__Available data__:
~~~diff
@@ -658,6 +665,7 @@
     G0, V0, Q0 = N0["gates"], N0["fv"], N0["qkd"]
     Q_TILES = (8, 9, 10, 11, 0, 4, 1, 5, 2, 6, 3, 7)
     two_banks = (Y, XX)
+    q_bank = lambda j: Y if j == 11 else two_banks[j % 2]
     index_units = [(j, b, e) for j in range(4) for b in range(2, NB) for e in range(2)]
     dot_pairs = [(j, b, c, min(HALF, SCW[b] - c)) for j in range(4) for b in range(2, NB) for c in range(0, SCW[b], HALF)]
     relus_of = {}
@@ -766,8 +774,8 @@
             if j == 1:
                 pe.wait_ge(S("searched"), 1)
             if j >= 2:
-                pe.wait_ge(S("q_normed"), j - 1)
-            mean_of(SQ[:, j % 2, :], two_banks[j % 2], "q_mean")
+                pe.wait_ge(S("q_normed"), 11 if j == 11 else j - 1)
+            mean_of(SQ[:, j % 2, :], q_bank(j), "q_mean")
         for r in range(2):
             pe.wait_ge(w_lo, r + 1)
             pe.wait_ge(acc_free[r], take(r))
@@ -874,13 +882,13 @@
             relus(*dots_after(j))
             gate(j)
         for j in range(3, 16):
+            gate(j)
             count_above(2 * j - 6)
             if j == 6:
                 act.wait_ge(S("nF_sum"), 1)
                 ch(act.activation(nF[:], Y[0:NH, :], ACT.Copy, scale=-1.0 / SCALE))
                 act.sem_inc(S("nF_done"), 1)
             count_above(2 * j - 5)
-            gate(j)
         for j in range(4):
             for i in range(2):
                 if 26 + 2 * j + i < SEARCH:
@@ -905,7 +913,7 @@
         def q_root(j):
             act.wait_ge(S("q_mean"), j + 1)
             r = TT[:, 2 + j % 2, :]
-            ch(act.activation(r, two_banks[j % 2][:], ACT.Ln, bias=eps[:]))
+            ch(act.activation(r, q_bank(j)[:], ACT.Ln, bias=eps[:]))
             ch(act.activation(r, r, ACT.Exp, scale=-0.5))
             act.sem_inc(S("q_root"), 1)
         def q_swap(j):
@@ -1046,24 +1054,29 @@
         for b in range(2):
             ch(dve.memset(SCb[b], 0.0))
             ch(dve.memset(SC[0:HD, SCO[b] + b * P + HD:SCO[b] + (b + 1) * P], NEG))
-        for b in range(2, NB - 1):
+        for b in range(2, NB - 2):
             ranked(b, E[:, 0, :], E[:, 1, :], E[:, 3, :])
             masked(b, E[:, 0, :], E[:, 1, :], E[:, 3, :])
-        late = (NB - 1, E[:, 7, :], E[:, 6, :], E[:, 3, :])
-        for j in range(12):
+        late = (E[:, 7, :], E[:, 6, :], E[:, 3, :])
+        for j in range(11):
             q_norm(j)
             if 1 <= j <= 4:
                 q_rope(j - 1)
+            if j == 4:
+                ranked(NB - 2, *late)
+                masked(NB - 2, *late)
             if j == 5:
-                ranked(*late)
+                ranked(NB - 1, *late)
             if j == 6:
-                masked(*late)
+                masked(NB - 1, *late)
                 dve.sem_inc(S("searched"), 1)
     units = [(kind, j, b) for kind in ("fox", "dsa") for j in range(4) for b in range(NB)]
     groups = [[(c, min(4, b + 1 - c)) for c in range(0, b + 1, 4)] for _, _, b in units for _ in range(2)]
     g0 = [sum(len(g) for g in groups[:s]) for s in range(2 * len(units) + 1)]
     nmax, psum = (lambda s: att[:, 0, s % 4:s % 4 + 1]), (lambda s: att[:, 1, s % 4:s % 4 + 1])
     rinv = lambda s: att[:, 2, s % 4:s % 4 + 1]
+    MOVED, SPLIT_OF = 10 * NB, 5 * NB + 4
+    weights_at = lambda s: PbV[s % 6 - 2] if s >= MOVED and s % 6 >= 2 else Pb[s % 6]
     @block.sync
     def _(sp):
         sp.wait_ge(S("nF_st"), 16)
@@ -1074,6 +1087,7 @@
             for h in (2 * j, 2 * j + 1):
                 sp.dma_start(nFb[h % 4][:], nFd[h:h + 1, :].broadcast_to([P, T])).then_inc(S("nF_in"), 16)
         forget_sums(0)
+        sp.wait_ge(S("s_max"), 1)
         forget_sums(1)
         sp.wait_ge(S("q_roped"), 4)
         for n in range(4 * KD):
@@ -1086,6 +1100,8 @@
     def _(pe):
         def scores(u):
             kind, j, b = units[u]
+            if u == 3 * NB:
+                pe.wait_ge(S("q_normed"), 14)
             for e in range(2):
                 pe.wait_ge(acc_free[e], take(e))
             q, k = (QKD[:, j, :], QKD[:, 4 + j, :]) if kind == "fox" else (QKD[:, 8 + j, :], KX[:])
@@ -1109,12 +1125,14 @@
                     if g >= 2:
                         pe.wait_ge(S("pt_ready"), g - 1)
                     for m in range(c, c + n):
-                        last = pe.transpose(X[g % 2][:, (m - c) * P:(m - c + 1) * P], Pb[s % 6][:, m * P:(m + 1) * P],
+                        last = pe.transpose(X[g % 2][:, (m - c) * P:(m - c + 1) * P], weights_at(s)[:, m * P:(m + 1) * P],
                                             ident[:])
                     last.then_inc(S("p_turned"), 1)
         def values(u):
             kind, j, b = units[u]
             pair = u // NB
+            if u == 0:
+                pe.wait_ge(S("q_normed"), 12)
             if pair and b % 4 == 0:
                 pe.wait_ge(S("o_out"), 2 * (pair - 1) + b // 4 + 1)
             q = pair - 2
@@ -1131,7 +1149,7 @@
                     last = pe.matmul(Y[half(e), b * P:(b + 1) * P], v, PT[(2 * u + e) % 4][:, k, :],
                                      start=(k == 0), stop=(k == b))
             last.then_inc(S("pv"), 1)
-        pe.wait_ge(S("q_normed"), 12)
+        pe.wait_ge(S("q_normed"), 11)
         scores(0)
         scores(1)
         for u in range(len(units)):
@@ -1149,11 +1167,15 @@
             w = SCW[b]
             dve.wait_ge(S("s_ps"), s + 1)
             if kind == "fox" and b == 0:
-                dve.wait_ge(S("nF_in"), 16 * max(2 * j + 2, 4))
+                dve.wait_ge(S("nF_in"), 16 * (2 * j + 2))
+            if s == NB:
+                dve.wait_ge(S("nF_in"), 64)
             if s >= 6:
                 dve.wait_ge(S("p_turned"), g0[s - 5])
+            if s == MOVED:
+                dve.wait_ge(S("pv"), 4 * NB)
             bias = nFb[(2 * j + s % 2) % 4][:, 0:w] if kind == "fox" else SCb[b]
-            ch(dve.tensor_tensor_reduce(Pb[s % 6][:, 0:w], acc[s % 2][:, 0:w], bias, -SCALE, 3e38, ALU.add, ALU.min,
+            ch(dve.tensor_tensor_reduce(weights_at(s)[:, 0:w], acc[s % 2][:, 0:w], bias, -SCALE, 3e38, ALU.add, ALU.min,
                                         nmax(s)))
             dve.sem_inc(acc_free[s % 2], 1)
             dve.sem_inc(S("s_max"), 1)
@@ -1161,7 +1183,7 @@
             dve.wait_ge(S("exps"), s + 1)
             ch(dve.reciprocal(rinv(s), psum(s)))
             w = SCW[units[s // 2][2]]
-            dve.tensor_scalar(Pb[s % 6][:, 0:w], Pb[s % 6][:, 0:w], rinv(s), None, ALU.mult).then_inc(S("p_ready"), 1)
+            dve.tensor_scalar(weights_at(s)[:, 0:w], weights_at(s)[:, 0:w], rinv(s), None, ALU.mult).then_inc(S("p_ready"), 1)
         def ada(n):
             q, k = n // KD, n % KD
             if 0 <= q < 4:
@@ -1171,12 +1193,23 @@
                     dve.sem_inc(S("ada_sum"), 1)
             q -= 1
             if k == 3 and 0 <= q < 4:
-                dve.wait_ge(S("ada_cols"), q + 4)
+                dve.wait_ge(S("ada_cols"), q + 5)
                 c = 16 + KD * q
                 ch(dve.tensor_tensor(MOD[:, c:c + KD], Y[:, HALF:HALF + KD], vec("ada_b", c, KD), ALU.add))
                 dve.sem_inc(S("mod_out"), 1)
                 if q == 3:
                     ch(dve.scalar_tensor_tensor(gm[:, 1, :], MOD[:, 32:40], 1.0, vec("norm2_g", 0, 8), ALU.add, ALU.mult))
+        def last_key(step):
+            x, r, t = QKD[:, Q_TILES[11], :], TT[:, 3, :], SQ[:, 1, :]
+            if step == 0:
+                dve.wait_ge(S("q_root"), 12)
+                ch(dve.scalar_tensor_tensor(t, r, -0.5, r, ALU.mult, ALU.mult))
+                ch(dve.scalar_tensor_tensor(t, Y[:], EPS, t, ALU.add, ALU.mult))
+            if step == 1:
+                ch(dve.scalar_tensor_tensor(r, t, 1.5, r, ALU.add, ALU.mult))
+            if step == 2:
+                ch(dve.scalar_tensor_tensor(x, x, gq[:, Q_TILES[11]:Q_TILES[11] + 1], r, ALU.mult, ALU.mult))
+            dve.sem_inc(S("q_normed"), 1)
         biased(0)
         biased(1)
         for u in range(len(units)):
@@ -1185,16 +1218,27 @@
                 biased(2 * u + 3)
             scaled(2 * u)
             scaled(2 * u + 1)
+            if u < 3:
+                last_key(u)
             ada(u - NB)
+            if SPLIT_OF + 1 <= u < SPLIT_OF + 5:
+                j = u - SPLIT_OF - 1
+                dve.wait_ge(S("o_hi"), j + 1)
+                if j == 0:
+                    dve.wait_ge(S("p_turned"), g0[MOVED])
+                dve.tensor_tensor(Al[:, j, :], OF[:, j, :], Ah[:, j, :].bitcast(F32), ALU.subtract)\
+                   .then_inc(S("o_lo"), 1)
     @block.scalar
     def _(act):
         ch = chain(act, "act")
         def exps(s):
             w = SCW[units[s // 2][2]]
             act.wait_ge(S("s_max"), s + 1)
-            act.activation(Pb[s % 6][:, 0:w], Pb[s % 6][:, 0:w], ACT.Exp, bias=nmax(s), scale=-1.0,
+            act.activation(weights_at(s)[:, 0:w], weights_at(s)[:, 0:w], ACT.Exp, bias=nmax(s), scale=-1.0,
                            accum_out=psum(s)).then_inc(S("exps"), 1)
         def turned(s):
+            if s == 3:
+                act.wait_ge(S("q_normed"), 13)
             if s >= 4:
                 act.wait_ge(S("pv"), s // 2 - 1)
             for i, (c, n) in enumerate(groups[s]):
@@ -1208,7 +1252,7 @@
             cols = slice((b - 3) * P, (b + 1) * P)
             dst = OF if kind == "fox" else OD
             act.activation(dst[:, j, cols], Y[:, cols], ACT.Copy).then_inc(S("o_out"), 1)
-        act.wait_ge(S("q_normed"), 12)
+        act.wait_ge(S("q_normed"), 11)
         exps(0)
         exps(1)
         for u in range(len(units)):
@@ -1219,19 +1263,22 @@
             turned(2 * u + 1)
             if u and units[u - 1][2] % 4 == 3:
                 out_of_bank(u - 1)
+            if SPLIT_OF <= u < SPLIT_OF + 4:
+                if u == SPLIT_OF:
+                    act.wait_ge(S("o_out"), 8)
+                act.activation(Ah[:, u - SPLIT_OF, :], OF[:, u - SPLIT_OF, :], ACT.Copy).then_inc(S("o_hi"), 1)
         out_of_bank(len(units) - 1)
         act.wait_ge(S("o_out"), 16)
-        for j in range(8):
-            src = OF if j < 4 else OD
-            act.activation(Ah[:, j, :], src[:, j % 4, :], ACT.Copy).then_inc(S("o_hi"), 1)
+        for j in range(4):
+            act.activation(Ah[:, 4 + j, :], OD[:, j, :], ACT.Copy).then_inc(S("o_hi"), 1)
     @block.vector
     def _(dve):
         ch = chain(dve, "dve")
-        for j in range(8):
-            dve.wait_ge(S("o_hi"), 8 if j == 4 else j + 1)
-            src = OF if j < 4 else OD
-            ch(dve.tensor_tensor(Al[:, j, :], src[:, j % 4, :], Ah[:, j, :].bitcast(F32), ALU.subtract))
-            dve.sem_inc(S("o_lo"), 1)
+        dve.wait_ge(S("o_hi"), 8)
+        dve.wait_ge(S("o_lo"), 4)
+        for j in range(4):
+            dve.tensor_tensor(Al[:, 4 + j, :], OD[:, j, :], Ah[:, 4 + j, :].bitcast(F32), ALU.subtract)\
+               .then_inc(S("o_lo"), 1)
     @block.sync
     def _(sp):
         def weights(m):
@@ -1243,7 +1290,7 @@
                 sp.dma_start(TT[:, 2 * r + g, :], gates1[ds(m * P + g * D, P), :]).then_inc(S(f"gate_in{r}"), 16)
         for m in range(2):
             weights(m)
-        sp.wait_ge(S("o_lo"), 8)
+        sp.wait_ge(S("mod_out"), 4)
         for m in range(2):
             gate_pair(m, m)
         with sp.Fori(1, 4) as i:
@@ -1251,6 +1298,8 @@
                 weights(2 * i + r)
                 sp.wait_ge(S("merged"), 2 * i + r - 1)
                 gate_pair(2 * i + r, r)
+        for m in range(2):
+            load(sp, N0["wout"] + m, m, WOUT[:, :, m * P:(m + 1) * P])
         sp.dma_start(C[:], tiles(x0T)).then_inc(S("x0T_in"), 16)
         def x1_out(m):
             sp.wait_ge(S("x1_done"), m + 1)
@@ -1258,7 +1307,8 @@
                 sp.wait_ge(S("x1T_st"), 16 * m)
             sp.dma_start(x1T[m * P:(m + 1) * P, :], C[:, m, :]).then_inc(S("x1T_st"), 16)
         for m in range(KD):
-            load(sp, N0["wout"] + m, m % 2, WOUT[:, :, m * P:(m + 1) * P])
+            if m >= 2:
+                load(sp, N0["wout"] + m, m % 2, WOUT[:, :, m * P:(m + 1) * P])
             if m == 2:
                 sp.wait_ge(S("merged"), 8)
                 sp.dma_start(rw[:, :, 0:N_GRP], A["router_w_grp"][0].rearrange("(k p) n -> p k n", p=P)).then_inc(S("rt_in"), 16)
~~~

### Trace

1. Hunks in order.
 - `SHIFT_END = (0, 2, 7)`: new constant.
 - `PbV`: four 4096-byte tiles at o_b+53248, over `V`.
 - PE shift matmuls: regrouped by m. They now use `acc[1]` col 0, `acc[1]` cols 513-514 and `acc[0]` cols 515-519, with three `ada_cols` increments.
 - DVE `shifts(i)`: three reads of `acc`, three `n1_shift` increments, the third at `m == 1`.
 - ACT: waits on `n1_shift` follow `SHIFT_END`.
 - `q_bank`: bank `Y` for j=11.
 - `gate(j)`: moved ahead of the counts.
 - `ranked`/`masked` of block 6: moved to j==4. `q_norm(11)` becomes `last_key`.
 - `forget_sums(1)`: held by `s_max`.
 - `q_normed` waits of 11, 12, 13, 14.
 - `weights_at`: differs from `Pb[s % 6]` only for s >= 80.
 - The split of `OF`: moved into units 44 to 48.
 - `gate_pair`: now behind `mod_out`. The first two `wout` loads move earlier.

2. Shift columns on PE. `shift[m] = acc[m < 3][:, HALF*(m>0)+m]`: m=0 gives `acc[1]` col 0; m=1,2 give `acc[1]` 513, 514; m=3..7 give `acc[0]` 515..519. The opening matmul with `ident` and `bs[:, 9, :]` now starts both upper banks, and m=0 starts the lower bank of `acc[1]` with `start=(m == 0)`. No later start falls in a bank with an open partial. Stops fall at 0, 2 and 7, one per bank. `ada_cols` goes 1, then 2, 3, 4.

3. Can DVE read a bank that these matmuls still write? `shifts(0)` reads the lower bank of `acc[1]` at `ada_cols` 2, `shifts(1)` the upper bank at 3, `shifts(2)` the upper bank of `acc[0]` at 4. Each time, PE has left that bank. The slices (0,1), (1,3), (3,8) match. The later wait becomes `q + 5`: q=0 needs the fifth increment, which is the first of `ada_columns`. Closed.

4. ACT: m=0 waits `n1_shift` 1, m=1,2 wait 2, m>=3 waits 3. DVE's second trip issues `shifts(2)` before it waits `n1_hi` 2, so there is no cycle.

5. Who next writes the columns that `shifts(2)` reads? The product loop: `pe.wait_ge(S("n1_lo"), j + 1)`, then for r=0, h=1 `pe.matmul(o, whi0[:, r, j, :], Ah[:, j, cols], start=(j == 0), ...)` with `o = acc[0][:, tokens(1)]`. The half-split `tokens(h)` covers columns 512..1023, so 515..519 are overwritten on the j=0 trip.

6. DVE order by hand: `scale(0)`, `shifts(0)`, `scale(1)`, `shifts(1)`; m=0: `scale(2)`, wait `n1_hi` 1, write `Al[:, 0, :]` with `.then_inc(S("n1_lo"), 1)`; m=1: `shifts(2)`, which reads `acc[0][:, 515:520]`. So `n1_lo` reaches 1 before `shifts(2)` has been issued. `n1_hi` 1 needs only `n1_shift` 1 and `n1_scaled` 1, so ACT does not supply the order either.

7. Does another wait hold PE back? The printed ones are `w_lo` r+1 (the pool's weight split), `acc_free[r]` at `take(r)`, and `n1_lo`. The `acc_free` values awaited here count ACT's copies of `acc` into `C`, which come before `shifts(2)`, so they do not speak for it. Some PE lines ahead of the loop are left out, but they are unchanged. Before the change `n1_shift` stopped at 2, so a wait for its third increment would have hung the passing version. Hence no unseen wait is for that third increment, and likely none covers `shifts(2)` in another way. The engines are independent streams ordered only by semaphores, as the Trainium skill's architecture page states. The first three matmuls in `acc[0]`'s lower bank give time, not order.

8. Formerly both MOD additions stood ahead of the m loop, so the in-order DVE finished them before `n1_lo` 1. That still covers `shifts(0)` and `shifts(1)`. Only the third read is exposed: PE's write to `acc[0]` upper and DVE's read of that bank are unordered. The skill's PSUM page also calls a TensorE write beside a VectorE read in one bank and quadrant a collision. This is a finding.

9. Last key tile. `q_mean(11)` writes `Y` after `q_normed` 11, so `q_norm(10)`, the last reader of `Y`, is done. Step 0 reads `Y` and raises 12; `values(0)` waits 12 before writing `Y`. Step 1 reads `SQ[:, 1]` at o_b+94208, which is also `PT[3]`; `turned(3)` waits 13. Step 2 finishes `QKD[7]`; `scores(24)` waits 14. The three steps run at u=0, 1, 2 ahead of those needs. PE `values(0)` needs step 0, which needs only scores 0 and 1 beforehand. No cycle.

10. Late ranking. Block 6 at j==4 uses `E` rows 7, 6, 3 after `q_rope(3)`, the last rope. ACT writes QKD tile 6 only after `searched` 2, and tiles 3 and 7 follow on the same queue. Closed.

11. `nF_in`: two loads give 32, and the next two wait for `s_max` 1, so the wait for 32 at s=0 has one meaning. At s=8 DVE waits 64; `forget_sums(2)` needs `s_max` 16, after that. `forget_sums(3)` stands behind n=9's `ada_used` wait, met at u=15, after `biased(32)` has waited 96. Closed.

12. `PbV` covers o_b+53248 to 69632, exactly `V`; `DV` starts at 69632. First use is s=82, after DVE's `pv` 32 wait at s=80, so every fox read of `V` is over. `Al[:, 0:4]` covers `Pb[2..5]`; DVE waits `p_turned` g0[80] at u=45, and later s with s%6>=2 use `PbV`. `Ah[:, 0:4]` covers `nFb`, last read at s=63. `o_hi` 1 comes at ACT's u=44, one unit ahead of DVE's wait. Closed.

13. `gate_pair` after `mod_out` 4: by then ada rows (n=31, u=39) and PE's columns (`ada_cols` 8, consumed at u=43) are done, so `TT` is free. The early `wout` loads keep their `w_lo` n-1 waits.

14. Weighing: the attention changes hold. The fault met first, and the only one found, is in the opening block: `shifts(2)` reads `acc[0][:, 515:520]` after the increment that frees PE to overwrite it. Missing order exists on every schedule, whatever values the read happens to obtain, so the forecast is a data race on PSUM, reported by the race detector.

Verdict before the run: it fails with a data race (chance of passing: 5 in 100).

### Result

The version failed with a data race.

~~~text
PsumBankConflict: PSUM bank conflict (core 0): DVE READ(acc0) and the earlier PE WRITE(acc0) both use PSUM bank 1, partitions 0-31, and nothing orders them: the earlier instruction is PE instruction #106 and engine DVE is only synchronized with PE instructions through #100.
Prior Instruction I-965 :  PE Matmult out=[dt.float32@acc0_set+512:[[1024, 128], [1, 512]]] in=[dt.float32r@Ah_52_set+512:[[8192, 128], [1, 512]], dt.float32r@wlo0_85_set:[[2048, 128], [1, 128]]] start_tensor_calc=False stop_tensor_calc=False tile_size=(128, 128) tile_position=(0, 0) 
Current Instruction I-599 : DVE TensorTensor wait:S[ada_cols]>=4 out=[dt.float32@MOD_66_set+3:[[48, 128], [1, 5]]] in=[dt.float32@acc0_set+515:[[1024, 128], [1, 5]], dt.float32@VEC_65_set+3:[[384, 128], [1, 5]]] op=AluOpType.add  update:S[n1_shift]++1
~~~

__Assignment__: Collect every line with the string "them" from the records, and copy each.

__Exercise output__:
8. Formerly both MOD additions stood ahead of the m loop, so the in-order DVE finished them before `n1_lo` 1. That still covers `shifts(0)` and `shifts(1)`. Only the third read is exposed: PE's write to `acc[0]` upper and DVE's read of that bank are unordered. The skill's PSUM page also calls a TensorE write beside a VectorE read in one bank and quadrant a collision. This is a finding.
PsumBankConflict: PSUM bank conflict (core 0): DVE READ(acc0) and the earlier PE WRITE(acc0) both use PSUM bank 1, partitions 0-31, and nothing orders them: the earlier instruction is PE instruction #106 and engine DVE is only synchronized with PE instructions through #100.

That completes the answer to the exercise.